> **Records from a data source**:
----
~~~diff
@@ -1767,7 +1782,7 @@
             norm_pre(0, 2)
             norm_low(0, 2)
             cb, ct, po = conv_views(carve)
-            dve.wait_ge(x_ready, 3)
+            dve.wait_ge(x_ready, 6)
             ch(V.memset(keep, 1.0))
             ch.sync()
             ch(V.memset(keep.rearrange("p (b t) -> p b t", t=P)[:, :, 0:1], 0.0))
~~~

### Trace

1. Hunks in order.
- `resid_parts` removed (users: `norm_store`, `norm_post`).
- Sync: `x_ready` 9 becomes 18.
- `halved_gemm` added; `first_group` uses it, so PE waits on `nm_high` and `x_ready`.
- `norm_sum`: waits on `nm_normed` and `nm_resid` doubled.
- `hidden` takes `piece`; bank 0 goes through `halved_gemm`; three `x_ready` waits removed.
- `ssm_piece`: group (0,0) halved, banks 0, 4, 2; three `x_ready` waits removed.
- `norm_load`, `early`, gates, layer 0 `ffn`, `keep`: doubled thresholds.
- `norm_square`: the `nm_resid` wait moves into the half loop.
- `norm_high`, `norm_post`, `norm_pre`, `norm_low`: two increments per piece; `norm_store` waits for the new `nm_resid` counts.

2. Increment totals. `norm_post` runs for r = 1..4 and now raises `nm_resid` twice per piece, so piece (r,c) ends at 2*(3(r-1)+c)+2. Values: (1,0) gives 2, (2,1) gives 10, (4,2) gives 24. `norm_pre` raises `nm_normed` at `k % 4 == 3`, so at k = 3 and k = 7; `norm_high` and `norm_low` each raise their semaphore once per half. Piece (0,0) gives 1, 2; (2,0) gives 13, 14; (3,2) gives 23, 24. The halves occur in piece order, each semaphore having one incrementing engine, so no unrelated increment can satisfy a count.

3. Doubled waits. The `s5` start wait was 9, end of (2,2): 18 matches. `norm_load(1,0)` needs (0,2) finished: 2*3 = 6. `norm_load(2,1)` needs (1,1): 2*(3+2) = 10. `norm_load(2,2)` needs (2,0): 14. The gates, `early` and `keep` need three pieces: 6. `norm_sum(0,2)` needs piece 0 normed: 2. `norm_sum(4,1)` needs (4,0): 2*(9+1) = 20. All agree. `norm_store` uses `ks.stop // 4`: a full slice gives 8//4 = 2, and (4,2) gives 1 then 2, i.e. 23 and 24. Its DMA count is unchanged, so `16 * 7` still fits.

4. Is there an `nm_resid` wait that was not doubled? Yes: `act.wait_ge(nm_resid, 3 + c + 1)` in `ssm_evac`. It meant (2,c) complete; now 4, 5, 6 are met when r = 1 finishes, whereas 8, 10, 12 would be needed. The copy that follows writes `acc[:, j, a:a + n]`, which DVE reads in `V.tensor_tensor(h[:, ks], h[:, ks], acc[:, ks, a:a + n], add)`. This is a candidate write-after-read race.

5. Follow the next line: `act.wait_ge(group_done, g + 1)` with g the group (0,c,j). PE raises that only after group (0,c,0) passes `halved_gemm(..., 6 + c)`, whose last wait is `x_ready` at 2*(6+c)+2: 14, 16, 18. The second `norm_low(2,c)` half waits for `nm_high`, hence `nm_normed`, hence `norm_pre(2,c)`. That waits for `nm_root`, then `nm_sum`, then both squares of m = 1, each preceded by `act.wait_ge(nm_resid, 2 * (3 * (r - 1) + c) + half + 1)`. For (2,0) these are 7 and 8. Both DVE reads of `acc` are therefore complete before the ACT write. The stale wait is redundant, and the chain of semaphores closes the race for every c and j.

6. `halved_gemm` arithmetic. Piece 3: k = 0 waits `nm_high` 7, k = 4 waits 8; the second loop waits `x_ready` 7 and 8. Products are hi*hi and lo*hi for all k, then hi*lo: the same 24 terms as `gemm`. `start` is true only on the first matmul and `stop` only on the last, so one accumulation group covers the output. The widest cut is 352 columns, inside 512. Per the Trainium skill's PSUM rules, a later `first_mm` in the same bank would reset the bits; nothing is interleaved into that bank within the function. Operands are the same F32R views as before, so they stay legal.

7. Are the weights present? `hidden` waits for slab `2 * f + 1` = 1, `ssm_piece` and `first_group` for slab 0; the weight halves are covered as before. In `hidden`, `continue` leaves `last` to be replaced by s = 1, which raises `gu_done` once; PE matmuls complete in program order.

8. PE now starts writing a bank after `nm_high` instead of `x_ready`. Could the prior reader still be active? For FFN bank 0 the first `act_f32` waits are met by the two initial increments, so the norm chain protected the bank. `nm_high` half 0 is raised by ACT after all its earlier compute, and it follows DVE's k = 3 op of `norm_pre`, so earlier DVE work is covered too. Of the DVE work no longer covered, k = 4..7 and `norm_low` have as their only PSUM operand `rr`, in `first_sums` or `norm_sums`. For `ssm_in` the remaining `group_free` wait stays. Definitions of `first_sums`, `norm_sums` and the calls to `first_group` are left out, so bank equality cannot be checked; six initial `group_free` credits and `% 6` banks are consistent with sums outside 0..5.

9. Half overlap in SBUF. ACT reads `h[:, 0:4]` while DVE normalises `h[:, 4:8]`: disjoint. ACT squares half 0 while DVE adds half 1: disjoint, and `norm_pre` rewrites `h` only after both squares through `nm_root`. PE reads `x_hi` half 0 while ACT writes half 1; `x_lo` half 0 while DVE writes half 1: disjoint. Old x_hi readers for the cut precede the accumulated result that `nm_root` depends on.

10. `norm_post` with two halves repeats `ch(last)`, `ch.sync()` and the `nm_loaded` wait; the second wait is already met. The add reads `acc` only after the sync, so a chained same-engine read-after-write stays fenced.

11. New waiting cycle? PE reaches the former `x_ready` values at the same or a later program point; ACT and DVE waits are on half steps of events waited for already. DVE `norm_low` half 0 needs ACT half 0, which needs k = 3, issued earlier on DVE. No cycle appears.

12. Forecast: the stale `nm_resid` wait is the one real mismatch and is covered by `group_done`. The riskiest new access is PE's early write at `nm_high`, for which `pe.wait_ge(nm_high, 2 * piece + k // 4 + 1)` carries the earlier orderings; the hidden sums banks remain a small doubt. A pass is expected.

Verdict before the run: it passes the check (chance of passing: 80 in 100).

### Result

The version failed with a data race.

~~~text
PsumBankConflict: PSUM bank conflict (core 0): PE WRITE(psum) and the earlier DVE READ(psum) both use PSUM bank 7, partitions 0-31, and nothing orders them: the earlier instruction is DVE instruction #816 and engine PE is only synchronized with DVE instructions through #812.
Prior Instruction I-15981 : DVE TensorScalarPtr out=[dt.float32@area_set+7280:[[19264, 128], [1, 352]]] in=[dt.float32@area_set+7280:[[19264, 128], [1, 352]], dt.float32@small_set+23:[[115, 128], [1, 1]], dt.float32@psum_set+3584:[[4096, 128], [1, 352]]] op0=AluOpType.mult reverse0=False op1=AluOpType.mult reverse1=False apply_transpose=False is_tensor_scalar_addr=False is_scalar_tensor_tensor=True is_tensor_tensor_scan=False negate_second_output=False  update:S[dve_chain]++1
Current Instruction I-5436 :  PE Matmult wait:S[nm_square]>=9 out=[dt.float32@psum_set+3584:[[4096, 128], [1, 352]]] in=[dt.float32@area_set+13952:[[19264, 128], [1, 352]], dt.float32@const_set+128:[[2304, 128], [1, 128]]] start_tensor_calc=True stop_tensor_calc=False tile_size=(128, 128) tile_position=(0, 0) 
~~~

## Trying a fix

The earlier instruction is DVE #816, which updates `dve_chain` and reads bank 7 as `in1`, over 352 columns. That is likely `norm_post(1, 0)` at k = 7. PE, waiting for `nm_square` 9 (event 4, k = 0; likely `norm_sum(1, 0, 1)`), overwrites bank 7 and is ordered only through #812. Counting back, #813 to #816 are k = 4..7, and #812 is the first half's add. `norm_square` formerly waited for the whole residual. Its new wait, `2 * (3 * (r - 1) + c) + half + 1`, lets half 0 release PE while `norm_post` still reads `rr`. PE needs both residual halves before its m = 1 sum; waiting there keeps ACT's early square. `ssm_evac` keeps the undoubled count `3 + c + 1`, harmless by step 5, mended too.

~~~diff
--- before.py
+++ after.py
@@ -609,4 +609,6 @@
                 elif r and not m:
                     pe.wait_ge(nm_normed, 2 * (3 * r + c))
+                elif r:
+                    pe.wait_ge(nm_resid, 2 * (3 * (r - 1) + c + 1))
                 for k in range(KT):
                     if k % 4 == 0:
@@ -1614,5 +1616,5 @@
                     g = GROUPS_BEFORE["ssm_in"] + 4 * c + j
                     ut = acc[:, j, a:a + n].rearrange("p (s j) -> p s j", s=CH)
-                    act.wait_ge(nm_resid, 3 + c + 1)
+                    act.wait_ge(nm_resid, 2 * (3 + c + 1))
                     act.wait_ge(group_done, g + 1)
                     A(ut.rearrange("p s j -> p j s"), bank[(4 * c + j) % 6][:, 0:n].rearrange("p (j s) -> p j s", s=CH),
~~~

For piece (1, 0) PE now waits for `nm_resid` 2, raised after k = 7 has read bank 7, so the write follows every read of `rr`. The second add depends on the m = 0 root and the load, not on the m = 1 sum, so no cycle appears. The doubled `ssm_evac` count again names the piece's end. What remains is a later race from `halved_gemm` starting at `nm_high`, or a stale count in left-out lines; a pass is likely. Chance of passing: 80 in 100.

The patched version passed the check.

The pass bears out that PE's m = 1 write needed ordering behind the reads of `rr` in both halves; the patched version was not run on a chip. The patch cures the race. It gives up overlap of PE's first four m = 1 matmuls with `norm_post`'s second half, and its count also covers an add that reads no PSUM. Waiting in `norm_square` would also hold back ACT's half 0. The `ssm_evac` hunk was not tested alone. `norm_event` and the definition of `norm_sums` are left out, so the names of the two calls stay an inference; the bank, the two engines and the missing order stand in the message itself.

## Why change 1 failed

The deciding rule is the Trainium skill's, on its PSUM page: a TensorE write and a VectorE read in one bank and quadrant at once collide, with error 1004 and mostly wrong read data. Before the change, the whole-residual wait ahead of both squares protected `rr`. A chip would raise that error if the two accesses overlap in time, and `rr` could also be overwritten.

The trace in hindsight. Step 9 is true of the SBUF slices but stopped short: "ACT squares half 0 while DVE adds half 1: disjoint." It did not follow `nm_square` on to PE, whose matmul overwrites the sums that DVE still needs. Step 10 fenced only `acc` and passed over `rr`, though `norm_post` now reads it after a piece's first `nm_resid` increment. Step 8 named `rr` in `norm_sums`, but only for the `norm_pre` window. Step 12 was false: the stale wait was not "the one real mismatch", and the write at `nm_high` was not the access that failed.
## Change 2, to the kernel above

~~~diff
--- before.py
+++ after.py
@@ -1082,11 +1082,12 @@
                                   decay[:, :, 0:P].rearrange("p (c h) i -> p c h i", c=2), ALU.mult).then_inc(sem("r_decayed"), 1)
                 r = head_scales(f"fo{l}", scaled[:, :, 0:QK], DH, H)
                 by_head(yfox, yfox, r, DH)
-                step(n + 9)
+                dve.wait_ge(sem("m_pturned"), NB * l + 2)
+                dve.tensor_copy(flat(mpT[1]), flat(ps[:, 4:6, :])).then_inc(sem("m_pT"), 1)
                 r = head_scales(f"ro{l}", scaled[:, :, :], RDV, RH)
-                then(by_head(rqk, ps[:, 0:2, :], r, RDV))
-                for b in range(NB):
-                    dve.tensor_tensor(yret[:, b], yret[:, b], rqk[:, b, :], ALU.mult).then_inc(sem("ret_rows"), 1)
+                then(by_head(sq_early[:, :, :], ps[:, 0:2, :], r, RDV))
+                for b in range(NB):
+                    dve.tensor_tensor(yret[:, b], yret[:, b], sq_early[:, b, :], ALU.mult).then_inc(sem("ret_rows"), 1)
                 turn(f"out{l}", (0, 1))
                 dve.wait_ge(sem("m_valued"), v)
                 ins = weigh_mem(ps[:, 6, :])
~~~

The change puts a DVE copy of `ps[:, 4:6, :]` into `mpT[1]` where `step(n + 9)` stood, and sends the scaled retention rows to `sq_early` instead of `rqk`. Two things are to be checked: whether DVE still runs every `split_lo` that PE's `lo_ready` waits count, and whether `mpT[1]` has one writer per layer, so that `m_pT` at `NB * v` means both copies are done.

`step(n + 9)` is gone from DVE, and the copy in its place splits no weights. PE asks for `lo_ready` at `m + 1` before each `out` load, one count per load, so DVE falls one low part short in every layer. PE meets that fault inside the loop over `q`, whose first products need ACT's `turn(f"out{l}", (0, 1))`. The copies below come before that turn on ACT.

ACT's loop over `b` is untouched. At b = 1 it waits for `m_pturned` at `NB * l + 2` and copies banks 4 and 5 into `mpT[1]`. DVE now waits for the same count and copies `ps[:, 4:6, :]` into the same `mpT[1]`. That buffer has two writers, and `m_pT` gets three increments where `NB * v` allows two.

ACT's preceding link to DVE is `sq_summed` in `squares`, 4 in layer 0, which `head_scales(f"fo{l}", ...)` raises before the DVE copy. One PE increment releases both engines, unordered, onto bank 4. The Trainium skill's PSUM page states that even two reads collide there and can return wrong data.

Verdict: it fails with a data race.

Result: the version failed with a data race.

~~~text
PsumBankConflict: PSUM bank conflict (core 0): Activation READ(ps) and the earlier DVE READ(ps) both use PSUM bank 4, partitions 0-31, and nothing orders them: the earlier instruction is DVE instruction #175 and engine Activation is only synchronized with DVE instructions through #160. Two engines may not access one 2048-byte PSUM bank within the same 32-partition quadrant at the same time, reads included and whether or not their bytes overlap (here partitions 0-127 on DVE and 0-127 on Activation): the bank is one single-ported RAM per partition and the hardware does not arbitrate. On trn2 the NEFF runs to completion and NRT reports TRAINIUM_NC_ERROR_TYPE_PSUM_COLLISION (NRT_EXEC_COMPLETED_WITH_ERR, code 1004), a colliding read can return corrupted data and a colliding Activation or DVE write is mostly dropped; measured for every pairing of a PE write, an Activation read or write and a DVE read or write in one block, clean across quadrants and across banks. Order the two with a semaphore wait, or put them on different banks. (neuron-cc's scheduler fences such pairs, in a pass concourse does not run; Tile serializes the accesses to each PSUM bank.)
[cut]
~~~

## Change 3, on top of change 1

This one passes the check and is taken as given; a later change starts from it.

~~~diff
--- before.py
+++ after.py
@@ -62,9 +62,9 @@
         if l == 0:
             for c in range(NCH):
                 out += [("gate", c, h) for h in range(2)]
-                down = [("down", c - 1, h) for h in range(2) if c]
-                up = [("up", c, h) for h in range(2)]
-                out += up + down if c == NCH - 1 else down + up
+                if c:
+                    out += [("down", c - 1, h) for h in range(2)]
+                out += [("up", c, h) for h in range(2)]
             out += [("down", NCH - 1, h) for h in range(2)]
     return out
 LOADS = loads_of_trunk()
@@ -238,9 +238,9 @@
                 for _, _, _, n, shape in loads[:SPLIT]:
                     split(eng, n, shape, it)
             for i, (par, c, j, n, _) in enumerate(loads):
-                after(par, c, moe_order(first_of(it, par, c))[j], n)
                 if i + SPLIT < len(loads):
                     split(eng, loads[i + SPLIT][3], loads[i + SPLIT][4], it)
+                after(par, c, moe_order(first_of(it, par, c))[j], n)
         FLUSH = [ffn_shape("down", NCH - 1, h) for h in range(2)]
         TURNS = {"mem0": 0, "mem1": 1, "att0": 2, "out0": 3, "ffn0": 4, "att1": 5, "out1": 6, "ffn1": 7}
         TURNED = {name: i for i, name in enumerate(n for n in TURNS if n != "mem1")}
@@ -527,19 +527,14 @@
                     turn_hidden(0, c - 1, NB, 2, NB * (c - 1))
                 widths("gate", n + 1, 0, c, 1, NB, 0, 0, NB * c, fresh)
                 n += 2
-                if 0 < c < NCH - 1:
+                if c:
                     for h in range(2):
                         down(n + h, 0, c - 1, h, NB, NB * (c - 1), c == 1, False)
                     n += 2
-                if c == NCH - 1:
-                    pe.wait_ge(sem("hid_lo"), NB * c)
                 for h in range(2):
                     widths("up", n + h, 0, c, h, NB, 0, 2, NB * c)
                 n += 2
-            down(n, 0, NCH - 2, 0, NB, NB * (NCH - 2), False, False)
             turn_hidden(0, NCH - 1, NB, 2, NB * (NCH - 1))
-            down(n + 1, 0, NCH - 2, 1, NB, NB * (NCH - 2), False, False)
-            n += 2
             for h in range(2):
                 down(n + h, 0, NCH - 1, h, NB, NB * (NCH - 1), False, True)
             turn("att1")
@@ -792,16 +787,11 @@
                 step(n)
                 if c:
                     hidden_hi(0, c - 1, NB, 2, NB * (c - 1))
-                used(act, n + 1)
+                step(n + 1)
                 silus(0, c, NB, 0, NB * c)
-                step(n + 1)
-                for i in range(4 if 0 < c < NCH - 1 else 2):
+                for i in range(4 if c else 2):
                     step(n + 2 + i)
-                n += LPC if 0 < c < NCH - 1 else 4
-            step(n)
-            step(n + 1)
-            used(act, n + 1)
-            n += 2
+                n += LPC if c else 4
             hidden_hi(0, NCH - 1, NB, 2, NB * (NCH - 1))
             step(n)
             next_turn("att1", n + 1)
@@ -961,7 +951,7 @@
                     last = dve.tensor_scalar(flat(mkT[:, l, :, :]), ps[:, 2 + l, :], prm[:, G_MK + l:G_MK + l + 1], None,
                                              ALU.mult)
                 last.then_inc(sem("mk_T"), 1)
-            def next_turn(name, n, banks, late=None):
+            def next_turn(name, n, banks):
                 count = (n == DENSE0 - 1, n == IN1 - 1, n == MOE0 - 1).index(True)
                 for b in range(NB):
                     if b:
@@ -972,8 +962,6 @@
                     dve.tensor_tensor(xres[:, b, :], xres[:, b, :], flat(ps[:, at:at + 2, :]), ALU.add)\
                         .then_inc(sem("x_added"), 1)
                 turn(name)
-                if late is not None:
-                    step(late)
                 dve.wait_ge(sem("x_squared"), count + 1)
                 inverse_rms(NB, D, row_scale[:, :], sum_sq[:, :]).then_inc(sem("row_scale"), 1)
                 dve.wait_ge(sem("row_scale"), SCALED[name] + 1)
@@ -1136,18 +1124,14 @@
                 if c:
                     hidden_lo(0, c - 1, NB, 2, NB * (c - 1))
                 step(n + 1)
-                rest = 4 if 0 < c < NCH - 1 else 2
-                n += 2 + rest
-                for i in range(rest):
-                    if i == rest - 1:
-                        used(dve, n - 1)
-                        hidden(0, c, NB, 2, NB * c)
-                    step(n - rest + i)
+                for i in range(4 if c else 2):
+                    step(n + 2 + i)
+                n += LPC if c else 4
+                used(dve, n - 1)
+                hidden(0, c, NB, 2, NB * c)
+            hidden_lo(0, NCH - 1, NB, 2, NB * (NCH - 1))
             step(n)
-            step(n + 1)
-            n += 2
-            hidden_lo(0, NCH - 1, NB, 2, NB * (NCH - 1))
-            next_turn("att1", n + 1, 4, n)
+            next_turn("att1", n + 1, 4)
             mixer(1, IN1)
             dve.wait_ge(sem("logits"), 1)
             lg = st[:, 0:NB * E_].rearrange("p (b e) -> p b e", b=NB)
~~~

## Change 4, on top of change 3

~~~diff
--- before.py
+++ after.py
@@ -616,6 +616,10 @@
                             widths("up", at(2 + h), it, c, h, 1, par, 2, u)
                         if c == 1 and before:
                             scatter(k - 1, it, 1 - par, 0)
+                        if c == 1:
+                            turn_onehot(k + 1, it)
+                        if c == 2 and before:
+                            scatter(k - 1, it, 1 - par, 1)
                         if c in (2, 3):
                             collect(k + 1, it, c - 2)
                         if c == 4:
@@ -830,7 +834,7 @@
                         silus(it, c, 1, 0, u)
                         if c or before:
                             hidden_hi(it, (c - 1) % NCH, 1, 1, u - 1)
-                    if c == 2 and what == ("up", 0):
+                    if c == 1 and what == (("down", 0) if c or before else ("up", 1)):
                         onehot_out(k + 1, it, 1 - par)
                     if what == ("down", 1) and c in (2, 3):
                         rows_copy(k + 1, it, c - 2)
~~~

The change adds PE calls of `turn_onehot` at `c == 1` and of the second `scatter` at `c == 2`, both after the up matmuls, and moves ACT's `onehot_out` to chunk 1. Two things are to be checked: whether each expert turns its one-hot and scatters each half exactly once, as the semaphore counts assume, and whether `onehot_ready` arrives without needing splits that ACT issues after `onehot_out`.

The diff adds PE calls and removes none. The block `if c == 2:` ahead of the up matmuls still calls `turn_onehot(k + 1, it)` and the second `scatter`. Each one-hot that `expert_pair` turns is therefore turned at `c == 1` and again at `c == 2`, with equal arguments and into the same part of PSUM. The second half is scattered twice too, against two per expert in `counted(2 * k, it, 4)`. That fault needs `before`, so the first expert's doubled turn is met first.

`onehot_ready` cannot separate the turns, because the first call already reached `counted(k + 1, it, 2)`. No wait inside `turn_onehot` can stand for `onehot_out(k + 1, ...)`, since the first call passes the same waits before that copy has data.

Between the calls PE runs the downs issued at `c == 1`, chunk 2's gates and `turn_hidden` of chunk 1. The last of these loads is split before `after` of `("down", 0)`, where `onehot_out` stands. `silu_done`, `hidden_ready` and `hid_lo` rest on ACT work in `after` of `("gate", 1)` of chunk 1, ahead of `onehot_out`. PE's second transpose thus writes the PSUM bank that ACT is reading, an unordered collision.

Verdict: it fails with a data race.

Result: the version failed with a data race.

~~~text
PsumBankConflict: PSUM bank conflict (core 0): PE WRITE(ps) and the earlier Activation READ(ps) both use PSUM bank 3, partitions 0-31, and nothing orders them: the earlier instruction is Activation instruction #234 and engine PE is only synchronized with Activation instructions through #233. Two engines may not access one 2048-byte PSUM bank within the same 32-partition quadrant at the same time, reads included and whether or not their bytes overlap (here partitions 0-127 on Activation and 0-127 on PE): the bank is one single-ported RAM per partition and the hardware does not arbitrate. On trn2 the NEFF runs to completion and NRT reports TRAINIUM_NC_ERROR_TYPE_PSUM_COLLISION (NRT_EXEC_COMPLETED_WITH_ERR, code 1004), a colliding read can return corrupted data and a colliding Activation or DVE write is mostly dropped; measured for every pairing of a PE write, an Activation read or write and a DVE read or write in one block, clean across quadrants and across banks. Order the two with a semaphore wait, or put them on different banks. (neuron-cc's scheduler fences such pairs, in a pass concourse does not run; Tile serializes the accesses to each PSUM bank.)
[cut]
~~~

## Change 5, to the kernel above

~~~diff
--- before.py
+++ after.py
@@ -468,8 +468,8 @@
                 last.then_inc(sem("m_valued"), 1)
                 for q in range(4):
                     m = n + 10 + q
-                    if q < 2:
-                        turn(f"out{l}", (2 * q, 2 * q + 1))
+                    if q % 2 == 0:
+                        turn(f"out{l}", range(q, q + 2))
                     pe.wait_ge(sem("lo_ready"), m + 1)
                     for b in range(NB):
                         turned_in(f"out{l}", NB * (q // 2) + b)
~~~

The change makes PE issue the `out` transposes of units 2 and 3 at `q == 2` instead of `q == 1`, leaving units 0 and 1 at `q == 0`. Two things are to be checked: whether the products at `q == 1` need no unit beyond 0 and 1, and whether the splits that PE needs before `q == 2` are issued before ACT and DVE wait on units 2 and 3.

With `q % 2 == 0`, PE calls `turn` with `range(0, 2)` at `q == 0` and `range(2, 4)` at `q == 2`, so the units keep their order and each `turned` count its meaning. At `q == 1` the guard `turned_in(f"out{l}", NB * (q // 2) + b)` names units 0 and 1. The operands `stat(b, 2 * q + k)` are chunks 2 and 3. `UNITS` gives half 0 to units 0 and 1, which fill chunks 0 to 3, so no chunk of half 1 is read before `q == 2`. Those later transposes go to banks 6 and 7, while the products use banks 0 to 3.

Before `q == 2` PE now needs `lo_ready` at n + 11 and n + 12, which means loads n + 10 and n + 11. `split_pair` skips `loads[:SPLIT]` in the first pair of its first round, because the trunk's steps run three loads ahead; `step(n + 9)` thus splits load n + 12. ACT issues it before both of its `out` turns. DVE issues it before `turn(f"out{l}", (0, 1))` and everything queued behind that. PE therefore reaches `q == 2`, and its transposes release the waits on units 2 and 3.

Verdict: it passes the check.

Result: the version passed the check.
----
> **To do**:
Return every line from the entries above that includes the word "program".

> **Task output**:
7. Are the weights present? `hidden` waits for slab `2 * f + 1` = 1, `ssm_piece` and `first_group` for slab 0; the weight halves are covered as before. In `hidden`, `continue` leaves `last` to be replaced by s = 1, which raises `gu_done` once; PE matmuls complete in program order.
11. New waiting cycle? PE reaches the former `x_ready` values at the same or a later program point; ACT and DVE waits are on half steps of events waited for already. DVE `norm_low` half 0 needs ACT half 0, which needs k = 3, issued earlier on DVE. No cycle appears.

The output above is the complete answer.